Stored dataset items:
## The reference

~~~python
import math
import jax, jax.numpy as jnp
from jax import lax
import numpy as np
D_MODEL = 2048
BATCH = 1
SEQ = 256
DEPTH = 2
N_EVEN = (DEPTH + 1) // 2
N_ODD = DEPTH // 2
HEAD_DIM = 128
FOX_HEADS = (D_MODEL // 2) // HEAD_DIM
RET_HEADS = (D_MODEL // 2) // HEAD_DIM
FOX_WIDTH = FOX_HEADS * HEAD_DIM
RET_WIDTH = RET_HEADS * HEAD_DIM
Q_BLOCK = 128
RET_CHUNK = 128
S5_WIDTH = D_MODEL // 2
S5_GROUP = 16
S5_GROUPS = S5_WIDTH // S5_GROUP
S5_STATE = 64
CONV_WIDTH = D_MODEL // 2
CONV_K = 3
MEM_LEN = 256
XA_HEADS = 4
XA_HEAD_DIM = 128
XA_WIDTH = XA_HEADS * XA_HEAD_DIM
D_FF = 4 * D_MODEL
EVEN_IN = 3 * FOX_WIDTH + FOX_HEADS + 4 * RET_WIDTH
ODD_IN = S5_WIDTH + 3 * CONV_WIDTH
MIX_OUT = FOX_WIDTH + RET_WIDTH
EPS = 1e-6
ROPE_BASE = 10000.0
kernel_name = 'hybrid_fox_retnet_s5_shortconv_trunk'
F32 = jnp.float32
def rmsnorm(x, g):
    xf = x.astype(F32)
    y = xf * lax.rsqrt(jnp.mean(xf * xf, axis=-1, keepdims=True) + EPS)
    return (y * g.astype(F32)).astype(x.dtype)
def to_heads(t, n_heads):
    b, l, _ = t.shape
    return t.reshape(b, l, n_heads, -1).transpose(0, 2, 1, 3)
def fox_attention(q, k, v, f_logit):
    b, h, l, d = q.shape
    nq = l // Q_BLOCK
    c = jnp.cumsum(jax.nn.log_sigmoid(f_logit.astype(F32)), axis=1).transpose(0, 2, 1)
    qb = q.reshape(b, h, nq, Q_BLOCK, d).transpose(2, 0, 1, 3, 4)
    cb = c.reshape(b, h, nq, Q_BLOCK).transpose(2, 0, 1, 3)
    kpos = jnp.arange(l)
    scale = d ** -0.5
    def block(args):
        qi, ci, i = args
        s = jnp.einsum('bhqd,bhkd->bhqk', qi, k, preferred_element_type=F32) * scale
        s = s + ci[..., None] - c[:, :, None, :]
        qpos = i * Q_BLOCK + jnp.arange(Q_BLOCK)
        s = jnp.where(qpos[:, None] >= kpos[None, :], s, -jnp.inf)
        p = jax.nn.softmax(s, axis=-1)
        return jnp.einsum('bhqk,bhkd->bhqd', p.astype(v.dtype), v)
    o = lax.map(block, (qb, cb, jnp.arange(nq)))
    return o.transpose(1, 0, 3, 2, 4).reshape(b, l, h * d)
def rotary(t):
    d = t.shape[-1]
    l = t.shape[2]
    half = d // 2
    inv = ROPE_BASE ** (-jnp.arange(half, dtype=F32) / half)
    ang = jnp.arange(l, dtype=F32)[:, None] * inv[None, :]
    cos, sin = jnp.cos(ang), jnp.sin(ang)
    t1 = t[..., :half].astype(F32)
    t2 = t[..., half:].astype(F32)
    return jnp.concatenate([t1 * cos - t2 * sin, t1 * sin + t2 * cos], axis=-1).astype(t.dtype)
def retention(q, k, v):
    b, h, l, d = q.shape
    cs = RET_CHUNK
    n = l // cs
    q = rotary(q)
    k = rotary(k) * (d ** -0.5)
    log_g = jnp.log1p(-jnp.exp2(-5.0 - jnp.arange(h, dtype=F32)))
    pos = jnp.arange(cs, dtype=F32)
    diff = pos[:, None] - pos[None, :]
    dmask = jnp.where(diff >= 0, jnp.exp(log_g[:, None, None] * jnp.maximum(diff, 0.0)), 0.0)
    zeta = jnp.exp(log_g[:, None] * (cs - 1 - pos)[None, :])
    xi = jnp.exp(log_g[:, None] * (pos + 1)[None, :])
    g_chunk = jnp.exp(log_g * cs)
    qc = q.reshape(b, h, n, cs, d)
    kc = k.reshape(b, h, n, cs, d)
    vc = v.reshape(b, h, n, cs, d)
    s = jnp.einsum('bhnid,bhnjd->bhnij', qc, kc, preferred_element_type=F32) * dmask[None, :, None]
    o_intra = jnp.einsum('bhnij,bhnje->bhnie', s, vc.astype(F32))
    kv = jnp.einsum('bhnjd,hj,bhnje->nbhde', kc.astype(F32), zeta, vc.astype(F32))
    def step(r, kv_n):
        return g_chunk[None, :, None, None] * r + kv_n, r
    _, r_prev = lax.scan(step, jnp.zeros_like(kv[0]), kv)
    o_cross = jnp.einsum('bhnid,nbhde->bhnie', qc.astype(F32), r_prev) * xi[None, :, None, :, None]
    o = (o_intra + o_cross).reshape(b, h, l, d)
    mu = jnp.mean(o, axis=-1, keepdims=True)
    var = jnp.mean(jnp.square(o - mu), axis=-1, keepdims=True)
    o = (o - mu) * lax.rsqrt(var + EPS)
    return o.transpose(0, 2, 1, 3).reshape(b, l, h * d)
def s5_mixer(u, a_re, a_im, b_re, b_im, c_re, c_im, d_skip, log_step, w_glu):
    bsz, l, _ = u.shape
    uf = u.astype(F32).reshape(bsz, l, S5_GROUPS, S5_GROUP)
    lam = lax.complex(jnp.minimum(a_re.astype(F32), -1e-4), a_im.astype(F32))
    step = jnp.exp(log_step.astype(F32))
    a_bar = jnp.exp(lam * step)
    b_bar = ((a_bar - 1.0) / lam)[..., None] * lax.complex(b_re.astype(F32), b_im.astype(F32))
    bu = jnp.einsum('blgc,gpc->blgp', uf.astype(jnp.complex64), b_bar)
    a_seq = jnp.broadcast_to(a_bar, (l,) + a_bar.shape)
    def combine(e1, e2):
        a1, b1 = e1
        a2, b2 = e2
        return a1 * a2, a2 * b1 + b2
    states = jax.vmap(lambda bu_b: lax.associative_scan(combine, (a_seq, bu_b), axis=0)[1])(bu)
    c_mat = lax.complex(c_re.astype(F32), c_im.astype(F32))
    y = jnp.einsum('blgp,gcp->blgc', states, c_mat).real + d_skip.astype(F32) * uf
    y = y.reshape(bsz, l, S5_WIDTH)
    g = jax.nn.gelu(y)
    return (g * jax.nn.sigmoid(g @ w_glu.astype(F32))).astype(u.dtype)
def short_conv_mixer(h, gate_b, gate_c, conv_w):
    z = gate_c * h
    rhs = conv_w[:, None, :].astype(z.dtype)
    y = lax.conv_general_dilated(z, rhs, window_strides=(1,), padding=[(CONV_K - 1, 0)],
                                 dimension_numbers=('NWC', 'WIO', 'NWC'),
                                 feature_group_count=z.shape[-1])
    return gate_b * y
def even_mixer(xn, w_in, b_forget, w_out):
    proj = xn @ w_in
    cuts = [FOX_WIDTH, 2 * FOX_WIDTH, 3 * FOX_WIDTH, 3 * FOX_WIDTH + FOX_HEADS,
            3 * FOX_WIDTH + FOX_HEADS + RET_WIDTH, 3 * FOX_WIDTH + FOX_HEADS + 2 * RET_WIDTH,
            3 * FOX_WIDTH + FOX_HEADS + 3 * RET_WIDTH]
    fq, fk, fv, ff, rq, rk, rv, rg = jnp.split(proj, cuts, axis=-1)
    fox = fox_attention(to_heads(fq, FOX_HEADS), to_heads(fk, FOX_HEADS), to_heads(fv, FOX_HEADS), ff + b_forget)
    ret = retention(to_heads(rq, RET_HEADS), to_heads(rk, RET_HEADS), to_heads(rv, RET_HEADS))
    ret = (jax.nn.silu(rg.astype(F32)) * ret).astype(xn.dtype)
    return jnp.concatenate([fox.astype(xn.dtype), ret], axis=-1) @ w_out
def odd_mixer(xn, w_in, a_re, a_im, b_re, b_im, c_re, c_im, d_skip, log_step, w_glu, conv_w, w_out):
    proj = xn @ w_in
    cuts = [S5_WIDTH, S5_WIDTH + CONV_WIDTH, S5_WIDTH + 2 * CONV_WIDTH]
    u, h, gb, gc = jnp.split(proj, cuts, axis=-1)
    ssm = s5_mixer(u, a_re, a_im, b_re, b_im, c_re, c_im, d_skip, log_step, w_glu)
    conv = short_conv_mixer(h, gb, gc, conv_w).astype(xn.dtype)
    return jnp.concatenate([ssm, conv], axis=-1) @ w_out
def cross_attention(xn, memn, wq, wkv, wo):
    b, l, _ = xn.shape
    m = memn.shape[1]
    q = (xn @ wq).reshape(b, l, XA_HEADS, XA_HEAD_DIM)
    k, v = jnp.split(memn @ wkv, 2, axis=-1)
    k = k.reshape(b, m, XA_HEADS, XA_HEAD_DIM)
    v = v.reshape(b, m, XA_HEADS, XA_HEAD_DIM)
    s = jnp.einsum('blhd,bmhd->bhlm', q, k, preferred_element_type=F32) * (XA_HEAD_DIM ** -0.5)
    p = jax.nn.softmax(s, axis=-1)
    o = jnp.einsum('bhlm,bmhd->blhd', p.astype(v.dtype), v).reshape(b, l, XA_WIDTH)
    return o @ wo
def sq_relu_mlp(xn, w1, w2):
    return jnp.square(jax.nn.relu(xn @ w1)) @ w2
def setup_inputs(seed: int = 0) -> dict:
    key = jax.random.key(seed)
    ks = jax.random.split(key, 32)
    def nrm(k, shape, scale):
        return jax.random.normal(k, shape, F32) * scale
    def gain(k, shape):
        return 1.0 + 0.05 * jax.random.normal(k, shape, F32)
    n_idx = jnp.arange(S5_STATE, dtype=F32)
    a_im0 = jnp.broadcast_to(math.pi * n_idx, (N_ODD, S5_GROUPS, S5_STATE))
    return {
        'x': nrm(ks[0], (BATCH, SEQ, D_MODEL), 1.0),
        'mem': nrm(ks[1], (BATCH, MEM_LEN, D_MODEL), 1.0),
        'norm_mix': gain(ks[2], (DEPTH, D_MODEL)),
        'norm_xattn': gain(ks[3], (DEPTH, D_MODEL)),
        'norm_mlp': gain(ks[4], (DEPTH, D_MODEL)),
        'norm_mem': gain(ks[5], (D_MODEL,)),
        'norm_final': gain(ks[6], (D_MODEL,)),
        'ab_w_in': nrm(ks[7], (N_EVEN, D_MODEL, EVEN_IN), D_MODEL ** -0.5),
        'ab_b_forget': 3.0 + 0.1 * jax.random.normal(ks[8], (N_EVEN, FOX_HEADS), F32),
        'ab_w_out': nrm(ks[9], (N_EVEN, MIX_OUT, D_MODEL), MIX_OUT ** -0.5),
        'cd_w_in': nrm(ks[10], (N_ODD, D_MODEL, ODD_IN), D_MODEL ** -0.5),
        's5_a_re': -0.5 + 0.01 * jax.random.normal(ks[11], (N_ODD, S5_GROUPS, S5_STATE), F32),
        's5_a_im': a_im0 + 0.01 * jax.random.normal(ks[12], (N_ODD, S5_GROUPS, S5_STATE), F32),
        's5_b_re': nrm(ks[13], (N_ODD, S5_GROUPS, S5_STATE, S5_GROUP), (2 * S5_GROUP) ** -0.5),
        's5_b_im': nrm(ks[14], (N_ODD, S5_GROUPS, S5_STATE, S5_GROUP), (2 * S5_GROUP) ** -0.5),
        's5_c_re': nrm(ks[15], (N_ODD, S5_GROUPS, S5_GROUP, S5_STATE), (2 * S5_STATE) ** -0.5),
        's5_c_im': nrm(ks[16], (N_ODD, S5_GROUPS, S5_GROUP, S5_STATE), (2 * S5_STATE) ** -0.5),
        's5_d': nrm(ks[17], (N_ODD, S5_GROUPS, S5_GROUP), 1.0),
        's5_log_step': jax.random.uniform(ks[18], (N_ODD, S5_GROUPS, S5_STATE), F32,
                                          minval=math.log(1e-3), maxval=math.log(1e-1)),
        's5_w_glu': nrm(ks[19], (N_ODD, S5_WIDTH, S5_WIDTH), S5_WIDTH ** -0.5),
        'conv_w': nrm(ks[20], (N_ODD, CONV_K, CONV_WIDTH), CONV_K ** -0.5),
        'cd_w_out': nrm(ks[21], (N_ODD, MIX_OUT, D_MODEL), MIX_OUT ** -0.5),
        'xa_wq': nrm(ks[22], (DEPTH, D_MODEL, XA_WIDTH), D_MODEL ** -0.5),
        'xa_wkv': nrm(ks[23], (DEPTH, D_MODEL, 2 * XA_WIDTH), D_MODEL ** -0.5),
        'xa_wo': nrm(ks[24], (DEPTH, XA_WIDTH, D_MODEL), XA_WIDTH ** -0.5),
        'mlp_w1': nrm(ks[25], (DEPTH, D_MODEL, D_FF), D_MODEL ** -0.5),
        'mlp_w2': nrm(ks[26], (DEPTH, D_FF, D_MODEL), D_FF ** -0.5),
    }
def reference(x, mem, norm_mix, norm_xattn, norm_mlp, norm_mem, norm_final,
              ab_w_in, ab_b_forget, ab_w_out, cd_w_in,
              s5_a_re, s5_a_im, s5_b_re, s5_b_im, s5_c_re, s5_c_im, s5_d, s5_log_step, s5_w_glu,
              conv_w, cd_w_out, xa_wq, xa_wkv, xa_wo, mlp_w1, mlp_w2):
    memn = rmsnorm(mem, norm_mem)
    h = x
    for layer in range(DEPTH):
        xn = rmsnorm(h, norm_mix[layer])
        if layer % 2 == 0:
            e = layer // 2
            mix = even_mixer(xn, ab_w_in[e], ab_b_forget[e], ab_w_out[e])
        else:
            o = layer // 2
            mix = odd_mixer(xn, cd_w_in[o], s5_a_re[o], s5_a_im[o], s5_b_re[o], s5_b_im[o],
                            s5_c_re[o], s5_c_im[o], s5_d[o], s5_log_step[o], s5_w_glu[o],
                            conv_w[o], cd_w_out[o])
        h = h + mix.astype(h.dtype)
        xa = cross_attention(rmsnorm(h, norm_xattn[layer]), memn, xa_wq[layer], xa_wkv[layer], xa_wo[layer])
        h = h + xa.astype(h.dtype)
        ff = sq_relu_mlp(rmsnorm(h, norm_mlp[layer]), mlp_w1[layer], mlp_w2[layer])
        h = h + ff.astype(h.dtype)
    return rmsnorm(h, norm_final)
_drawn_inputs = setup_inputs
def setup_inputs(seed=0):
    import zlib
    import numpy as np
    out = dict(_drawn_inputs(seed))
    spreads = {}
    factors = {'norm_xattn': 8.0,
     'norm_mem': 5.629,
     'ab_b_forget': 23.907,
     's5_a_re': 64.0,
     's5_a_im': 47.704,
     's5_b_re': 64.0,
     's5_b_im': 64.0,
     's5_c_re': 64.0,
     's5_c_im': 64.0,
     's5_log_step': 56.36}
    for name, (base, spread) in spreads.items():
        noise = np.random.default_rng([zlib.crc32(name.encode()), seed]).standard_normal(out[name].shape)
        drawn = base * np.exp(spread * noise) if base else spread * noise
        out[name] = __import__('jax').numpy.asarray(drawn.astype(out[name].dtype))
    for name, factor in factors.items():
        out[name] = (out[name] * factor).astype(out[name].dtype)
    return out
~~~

» **Requirement**
With the line containing "xf = x.astype(F32)" as the last one, please set down exactly the lines of the records above from their very first line, and nothing more.

» **Task output**
## The reference

~~~python
import math
import jax, jax.numpy as jnp
from jax import lax
import numpy as np
D_MODEL = 2048
BATCH = 1
SEQ = 256
DEPTH = 2
N_EVEN = (DEPTH + 1) // 2
N_ODD = DEPTH // 2
HEAD_DIM = 128
FOX_HEADS = (D_MODEL // 2) // HEAD_DIM
RET_HEADS = (D_MODEL // 2) // HEAD_DIM
FOX_WIDTH = FOX_HEADS * HEAD_DIM
RET_WIDTH = RET_HEADS * HEAD_DIM
Q_BLOCK = 128
RET_CHUNK = 128
S5_WIDTH = D_MODEL // 2
S5_GROUP = 16
S5_GROUPS = S5_WIDTH // S5_GROUP
S5_STATE = 64
CONV_WIDTH = D_MODEL // 2
CONV_K = 3
MEM_LEN = 256
XA_HEADS = 4
XA_HEAD_DIM = 128
XA_WIDTH = XA_HEADS * XA_HEAD_DIM
D_FF = 4 * D_MODEL
EVEN_IN = 3 * FOX_WIDTH + FOX_HEADS + 4 * RET_WIDTH
ODD_IN = S5_WIDTH + 3 * CONV_WIDTH
MIX_OUT = FOX_WIDTH + RET_WIDTH
EPS = 1e-6
ROPE_BASE = 10000.0
kernel_name = 'hybrid_fox_retnet_s5_shortconv_trunk'
F32 = jnp.float32
def rmsnorm(x, g):
    xf = x.astype(F32)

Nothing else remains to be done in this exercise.